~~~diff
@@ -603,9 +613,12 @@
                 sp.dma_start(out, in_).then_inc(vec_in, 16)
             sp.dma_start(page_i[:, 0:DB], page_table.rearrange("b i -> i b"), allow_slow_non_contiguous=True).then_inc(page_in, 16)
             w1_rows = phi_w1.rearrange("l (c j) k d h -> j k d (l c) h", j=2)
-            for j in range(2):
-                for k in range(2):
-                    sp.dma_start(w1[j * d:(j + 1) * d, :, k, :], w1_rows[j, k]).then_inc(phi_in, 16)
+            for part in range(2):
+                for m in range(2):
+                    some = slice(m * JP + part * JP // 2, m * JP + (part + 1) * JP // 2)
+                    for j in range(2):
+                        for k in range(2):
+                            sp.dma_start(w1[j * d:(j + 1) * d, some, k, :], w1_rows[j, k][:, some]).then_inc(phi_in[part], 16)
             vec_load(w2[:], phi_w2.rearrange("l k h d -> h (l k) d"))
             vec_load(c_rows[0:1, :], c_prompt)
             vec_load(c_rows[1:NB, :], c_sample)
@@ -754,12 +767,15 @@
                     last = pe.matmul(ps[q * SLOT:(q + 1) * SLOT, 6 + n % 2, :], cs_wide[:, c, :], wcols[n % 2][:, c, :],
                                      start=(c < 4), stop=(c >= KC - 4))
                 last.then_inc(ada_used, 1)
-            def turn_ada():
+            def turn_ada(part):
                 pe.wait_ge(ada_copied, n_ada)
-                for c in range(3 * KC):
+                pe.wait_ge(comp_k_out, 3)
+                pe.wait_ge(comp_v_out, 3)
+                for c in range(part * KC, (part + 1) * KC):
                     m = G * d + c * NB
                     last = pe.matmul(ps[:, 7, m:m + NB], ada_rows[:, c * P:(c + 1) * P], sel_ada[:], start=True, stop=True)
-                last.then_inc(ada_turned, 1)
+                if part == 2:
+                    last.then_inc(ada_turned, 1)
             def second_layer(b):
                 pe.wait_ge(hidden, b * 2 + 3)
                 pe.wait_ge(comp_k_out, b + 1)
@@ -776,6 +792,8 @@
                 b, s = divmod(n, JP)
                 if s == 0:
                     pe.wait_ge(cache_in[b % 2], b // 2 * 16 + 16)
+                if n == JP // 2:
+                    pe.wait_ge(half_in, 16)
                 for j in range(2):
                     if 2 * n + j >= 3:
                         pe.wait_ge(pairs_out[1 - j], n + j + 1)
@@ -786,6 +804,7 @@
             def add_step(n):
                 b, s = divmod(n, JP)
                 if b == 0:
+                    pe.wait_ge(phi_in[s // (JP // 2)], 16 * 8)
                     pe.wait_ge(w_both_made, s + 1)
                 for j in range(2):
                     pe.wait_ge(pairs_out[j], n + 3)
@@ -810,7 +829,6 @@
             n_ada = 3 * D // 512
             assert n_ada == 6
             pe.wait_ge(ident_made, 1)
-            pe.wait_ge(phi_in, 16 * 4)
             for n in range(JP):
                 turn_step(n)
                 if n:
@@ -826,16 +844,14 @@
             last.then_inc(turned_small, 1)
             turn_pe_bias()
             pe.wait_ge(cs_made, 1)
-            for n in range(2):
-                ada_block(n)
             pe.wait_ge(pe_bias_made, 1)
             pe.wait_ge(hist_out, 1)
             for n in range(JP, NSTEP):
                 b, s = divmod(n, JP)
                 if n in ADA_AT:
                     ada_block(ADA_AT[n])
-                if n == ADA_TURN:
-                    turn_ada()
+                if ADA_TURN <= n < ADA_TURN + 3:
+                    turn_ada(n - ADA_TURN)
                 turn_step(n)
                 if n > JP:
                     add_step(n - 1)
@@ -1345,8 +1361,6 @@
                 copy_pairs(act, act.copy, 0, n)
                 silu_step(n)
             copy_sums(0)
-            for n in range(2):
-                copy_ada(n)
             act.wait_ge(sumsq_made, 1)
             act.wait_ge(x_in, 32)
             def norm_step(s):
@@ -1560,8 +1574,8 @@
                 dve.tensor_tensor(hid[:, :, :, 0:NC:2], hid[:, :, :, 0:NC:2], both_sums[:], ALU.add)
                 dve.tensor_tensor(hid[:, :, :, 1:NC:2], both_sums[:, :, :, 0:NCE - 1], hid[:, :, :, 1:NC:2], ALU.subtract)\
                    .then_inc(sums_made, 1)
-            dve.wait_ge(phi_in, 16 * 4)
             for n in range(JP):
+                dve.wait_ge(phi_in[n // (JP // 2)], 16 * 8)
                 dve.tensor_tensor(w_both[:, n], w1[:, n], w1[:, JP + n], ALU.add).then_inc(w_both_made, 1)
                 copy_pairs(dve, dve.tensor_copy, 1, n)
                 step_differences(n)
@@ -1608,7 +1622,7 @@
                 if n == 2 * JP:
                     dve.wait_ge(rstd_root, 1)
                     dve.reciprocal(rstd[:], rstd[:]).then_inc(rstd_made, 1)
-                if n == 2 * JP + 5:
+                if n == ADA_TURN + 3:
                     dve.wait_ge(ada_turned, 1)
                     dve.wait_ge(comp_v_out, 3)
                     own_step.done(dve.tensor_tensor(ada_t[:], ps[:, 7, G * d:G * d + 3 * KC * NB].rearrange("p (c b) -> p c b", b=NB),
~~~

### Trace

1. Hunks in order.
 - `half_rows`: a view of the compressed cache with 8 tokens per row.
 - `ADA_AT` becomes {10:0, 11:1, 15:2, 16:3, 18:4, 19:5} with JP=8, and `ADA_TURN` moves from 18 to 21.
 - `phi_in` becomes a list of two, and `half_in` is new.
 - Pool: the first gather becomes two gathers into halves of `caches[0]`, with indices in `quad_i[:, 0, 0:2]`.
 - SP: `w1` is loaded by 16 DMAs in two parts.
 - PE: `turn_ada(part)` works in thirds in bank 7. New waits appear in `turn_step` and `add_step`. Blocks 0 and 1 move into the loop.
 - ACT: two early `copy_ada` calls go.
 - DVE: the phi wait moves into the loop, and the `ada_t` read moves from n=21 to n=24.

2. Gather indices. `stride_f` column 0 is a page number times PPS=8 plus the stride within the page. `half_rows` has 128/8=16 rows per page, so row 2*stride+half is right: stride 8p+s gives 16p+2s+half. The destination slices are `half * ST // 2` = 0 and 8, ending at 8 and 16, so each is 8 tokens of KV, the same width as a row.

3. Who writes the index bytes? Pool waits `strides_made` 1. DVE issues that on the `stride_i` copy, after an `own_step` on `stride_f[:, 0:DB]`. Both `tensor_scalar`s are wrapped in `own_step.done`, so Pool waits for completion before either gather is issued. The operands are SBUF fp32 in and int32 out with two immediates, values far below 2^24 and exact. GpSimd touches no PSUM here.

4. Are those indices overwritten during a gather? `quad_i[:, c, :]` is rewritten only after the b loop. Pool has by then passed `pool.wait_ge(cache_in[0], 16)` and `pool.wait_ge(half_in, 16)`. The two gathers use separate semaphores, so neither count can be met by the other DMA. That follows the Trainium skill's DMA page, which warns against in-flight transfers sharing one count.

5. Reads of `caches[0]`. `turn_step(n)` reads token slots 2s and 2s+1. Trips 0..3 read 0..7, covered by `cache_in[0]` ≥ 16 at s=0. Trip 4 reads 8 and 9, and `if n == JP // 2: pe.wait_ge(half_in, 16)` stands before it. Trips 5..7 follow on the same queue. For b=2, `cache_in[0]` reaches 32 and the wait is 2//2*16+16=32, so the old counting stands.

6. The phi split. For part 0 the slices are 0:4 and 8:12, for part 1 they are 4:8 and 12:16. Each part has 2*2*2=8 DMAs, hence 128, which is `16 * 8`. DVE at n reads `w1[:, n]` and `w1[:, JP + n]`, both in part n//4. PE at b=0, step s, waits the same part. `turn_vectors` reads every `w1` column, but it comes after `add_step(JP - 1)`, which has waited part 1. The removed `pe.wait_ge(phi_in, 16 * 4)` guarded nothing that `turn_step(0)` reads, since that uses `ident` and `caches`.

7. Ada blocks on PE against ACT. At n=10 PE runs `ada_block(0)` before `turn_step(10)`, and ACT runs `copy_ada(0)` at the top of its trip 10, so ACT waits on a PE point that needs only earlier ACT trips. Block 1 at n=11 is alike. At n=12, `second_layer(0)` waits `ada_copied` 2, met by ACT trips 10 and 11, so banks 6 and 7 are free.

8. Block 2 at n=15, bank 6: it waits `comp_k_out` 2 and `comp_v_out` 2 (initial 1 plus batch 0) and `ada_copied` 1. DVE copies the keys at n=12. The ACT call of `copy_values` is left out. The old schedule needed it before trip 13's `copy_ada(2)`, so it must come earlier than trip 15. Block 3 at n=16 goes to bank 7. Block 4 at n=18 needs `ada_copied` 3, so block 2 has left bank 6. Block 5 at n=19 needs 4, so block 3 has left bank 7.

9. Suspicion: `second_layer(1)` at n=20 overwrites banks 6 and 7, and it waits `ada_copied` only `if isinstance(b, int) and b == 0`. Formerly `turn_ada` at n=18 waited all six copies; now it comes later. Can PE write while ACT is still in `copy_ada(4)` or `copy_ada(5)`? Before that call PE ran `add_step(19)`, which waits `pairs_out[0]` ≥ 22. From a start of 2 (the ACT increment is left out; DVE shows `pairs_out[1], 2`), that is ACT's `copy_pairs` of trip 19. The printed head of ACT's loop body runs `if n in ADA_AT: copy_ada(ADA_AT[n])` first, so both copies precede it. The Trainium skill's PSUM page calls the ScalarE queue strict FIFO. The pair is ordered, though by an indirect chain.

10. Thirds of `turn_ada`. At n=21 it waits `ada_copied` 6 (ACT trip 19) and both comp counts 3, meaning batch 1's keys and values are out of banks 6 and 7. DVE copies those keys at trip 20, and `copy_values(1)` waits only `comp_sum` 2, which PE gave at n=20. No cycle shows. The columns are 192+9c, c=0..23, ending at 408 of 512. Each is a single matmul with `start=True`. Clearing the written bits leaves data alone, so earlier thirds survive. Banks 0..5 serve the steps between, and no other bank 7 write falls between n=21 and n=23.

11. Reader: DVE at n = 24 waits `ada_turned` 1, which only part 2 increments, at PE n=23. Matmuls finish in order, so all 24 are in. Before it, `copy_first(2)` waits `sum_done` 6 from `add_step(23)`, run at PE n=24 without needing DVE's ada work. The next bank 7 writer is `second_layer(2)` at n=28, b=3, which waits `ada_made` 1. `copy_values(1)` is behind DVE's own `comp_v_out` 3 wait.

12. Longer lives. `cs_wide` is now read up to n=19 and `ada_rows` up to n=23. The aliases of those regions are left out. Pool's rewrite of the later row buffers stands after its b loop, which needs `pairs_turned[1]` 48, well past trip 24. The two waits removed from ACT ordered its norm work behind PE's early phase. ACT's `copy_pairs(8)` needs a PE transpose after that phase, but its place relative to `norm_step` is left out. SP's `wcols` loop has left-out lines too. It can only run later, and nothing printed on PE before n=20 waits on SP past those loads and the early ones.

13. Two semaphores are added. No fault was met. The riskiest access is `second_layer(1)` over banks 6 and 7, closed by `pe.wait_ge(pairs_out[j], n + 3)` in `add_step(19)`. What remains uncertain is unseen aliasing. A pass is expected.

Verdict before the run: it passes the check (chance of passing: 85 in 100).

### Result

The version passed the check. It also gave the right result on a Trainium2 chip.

▬▬▬▬▬▬

• _WHAT IS EXPECTED_: Where a line above contains the word "into", copy that line.

• _RESULT_:
 - Pool: the first gather becomes two gathers into halves of `caches[0]`, with indices in `quad_i[:, 0, 0:2]`.
 - PE: `turn_ada(part)` works in thirds in bank 7. New waits appear in `turn_step` and `add_step`. Blocks 0 and 1 move into the loop.
 - DVE: the phi wait moves into the loop, and the `ada_t` read moves from n=21 to n=24.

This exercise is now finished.